### Work instructions
Up to and including the line with "half = x.shape[-1] // 2", output the records exactly as they appear.

** Opening Exercise input block **

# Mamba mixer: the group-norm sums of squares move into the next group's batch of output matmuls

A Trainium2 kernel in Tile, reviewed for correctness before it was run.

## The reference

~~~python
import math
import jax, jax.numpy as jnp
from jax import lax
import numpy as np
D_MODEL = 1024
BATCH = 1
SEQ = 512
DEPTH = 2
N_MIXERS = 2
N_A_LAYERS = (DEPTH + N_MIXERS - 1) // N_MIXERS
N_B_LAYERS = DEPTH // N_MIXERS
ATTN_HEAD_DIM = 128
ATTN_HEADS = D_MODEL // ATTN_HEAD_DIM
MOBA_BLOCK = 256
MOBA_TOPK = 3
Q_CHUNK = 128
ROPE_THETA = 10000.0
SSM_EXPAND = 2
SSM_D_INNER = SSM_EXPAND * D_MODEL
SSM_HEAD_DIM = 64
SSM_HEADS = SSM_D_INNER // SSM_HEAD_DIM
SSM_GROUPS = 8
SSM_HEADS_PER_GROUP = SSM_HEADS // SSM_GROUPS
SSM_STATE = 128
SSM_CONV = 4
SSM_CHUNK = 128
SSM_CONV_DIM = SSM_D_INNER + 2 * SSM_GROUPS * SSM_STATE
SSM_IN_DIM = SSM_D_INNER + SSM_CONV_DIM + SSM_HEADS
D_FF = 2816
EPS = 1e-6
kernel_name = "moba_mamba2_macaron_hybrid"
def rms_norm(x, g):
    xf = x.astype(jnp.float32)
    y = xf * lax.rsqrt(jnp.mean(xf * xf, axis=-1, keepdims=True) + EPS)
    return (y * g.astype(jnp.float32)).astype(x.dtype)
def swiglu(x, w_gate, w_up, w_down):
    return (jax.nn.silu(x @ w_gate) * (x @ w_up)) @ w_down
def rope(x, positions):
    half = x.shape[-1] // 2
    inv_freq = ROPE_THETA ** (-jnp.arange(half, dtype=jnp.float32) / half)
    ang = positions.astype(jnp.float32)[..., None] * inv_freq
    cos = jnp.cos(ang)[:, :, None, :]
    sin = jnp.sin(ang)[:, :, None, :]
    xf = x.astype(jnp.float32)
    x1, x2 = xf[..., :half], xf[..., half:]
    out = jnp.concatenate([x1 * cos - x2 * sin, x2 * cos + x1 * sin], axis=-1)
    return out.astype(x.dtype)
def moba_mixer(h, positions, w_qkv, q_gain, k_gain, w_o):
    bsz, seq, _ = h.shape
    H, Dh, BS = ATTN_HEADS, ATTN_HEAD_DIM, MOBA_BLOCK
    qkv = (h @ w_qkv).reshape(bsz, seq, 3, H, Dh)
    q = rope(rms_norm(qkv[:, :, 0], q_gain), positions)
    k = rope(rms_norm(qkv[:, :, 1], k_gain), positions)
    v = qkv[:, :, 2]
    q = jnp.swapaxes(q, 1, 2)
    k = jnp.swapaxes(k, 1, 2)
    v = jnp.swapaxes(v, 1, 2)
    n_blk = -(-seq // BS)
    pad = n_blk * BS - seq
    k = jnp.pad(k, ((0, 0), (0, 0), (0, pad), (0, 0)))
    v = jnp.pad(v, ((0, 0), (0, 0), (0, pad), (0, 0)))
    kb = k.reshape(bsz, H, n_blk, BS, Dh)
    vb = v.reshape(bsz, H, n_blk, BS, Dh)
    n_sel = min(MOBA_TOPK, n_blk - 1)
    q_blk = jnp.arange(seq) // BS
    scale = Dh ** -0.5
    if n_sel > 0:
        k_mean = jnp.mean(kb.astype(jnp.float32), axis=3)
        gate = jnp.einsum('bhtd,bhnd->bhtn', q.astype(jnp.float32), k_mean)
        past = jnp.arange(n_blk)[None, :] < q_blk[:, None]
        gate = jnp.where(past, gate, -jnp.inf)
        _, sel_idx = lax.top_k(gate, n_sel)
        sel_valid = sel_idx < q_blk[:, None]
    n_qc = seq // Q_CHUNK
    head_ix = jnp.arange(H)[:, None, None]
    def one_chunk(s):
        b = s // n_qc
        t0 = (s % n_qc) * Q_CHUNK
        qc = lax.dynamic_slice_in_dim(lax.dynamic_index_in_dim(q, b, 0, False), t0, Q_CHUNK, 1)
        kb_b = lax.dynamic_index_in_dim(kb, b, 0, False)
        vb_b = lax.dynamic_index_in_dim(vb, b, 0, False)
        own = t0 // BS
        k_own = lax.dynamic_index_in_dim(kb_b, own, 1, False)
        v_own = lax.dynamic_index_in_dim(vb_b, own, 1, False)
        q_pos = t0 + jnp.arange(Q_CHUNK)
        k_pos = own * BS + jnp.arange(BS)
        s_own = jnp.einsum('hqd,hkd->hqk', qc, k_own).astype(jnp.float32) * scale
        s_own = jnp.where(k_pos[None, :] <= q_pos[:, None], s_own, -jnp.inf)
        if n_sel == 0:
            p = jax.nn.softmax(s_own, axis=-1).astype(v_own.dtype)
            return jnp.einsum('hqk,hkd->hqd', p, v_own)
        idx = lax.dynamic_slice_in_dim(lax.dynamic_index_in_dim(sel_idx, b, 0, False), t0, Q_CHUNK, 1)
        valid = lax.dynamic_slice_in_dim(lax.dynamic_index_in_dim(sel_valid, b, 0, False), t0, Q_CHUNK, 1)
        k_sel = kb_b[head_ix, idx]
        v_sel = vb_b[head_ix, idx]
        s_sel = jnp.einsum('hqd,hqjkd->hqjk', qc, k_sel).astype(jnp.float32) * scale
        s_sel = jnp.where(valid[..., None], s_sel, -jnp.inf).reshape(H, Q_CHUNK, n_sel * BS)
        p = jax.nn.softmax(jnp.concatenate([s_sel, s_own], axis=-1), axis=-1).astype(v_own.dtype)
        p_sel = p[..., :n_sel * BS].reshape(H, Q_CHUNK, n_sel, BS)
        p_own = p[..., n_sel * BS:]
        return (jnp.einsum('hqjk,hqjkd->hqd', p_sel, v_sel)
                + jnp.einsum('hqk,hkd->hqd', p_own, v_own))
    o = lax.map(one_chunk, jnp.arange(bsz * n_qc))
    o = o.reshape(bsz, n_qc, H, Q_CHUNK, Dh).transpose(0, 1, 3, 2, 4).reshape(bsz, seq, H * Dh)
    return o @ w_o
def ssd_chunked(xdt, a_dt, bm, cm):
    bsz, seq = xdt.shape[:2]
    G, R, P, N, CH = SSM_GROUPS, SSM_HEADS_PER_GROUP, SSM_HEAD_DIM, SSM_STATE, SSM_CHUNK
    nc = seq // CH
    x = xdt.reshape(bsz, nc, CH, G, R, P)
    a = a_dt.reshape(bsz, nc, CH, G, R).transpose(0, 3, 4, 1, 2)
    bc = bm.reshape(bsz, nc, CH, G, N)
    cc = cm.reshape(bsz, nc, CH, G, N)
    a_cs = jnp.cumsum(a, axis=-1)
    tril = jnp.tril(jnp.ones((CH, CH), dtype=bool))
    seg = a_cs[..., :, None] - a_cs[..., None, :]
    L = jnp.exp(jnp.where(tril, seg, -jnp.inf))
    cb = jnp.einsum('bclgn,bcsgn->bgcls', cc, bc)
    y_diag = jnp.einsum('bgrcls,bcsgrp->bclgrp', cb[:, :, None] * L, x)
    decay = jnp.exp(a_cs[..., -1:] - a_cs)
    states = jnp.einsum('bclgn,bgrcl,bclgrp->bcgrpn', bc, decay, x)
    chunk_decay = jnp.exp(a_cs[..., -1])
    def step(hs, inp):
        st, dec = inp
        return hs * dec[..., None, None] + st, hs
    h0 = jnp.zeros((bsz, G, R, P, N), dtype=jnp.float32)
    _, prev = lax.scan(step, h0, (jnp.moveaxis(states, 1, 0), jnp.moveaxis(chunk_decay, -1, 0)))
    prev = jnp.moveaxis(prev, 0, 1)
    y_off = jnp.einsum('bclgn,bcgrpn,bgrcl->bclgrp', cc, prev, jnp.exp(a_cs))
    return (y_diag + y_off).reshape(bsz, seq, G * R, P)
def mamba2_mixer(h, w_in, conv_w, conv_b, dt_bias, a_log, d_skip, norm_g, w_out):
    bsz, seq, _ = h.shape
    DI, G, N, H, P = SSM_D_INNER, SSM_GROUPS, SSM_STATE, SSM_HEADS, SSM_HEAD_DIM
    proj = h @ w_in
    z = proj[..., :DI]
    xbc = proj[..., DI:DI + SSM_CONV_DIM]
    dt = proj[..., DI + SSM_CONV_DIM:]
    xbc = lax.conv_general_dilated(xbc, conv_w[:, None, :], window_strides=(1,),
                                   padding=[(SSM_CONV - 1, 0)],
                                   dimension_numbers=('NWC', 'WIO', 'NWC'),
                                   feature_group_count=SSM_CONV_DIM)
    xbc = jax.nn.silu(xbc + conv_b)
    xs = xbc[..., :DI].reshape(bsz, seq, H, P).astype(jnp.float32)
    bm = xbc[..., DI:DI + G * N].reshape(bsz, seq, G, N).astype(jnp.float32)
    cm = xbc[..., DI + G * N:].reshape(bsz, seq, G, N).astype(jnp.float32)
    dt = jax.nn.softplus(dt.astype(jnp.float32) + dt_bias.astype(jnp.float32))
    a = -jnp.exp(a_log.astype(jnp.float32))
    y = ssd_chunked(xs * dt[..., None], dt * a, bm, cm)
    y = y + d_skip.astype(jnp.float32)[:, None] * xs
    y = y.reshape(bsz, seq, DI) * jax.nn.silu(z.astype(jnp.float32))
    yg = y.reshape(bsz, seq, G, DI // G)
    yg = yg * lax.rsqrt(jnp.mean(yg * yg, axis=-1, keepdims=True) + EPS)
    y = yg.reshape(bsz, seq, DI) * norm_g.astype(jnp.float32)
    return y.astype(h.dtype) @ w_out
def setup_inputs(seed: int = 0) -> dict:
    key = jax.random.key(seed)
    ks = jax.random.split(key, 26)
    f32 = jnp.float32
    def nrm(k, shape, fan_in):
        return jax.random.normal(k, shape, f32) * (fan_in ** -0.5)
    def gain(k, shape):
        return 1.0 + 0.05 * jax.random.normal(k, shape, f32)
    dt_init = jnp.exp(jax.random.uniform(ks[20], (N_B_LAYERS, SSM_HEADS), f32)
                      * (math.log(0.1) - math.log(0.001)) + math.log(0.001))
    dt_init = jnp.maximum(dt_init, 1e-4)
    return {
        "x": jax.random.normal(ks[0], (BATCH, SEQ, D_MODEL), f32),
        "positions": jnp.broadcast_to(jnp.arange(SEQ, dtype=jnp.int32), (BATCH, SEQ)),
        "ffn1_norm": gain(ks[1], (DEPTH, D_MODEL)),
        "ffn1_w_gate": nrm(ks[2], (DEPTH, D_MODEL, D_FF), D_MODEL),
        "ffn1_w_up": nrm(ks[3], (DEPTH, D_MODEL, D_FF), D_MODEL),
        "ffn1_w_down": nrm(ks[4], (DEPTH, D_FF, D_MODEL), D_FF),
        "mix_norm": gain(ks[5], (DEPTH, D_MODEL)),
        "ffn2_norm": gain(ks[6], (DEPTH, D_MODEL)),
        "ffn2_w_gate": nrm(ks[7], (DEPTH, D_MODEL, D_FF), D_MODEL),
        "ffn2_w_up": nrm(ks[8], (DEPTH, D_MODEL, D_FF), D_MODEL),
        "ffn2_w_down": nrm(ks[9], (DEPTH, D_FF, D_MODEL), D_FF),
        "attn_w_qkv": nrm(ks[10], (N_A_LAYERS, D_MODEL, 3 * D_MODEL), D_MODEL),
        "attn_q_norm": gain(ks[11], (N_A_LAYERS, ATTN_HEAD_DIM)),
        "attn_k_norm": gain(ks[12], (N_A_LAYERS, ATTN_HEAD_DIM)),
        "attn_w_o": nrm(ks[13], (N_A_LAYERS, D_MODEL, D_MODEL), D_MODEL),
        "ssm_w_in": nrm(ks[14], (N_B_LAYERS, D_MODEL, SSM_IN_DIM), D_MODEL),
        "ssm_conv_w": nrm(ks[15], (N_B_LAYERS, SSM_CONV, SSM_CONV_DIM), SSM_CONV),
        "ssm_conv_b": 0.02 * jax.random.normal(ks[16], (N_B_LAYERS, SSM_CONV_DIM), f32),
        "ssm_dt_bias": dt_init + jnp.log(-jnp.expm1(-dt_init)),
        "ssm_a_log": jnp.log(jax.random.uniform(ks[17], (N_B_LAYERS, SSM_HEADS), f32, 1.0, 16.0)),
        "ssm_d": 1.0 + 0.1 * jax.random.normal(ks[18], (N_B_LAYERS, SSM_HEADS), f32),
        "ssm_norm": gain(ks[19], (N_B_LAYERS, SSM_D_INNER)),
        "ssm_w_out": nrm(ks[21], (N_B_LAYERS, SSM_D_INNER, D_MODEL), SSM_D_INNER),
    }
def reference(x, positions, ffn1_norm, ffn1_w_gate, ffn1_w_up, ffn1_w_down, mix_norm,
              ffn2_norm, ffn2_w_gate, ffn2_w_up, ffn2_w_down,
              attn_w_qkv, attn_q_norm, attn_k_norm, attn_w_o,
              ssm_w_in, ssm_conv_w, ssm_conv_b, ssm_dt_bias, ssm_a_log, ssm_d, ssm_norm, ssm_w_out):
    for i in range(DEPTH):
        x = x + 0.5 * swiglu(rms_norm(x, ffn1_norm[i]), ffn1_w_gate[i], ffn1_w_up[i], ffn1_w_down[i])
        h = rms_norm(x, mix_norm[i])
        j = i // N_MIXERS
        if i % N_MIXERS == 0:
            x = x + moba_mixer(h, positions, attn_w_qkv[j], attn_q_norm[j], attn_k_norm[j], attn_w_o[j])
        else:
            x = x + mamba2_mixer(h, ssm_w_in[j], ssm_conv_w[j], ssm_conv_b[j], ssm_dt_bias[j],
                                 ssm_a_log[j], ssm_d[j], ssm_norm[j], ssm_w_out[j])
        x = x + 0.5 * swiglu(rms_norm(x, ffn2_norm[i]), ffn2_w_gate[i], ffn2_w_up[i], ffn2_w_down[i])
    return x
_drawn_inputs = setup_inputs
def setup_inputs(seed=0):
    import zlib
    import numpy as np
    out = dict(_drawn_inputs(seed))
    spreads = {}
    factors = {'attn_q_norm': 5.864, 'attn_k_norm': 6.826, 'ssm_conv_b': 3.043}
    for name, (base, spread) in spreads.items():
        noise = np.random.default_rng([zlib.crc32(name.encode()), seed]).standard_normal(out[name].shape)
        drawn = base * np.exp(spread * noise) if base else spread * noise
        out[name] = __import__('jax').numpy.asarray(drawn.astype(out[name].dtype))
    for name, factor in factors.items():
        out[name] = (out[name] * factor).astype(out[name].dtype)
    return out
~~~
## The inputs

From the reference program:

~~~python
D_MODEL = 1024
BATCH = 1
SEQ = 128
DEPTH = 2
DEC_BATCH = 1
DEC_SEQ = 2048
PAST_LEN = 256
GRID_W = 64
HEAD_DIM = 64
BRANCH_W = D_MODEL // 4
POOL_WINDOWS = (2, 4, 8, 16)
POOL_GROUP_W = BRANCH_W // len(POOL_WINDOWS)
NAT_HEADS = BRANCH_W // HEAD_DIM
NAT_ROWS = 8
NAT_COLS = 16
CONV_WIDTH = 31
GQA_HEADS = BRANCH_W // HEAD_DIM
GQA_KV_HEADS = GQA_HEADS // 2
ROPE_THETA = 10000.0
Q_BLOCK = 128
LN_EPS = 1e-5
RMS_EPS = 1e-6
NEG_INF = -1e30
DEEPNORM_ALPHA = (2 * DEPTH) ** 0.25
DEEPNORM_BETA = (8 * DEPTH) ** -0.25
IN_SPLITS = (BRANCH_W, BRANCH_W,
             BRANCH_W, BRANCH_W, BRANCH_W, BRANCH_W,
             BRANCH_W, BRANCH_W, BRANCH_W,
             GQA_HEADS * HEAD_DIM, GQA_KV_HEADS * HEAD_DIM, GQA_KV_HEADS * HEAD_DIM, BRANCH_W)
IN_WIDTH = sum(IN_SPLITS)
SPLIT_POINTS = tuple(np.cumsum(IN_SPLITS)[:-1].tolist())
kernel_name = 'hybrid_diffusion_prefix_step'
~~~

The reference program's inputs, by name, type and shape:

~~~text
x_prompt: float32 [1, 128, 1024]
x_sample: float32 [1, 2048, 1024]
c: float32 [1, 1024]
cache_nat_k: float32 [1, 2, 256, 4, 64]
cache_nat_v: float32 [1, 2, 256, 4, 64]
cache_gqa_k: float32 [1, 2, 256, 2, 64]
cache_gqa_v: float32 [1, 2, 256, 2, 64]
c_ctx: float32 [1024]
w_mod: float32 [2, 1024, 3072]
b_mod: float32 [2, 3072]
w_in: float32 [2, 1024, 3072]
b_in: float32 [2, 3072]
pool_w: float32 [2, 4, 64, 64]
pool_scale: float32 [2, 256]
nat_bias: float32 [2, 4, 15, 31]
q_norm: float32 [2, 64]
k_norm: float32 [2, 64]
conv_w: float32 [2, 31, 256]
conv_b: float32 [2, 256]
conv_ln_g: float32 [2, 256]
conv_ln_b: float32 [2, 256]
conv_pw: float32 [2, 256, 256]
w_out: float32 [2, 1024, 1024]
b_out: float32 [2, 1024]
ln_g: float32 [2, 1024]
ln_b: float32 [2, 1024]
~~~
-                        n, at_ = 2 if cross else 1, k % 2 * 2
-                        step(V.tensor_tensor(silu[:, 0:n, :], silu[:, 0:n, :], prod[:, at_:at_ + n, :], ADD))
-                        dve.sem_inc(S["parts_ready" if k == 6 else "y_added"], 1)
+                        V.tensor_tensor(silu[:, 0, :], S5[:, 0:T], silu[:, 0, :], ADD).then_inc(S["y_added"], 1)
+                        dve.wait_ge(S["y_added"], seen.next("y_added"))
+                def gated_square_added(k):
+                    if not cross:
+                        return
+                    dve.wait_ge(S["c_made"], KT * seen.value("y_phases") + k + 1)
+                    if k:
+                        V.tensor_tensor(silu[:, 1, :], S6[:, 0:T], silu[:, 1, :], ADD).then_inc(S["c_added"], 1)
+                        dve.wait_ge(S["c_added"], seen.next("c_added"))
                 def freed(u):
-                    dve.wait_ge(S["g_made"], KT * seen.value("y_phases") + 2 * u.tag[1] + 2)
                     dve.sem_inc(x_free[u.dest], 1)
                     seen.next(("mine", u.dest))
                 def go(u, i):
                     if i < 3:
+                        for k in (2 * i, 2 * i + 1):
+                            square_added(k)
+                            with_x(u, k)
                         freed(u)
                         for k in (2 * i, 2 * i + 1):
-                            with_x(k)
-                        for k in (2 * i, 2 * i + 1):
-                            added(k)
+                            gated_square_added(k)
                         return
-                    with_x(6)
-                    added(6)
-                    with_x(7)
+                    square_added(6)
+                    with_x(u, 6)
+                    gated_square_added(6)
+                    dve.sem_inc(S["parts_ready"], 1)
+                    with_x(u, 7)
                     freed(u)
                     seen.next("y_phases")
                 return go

** Closing Exercise input block **

### Answer box
# Mamba mixer: the group-norm sums of squares move into the next group's batch of output matmuls

A Trainium2 kernel in Tile, reviewed for correctness before it was run.

## The reference

~~~python
import math
import jax, jax.numpy as jnp
from jax import lax
import numpy as np
D_MODEL = 1024
BATCH = 1
SEQ = 512
DEPTH = 2
N_MIXERS = 2
N_A_LAYERS = (DEPTH + N_MIXERS - 1) // N_MIXERS
N_B_LAYERS = DEPTH // N_MIXERS
ATTN_HEAD_DIM = 128
ATTN_HEADS = D_MODEL // ATTN_HEAD_DIM
MOBA_BLOCK = 256
MOBA_TOPK = 3
Q_CHUNK = 128
ROPE_THETA = 10000.0
SSM_EXPAND = 2
SSM_D_INNER = SSM_EXPAND * D_MODEL
SSM_HEAD_DIM = 64
SSM_HEADS = SSM_D_INNER // SSM_HEAD_DIM
SSM_GROUPS = 8
SSM_HEADS_PER_GROUP = SSM_HEADS // SSM_GROUPS
SSM_STATE = 128
SSM_CONV = 4
SSM_CHUNK = 128
SSM_CONV_DIM = SSM_D_INNER + 2 * SSM_GROUPS * SSM_STATE
SSM_IN_DIM = SSM_D_INNER + SSM_CONV_DIM + SSM_HEADS
D_FF = 2816
EPS = 1e-6
kernel_name = "moba_mamba2_macaron_hybrid"
def rms_norm(x, g):
    xf = x.astype(jnp.float32)
    y = xf * lax.rsqrt(jnp.mean(xf * xf, axis=-1, keepdims=True) + EPS)
    return (y * g.astype(jnp.float32)).astype(x.dtype)
def swiglu(x, w_gate, w_up, w_down):
    return (jax.nn.silu(x @ w_gate) * (x @ w_up)) @ w_down
def rope(x, positions):
    half = x.shape[-1] // 2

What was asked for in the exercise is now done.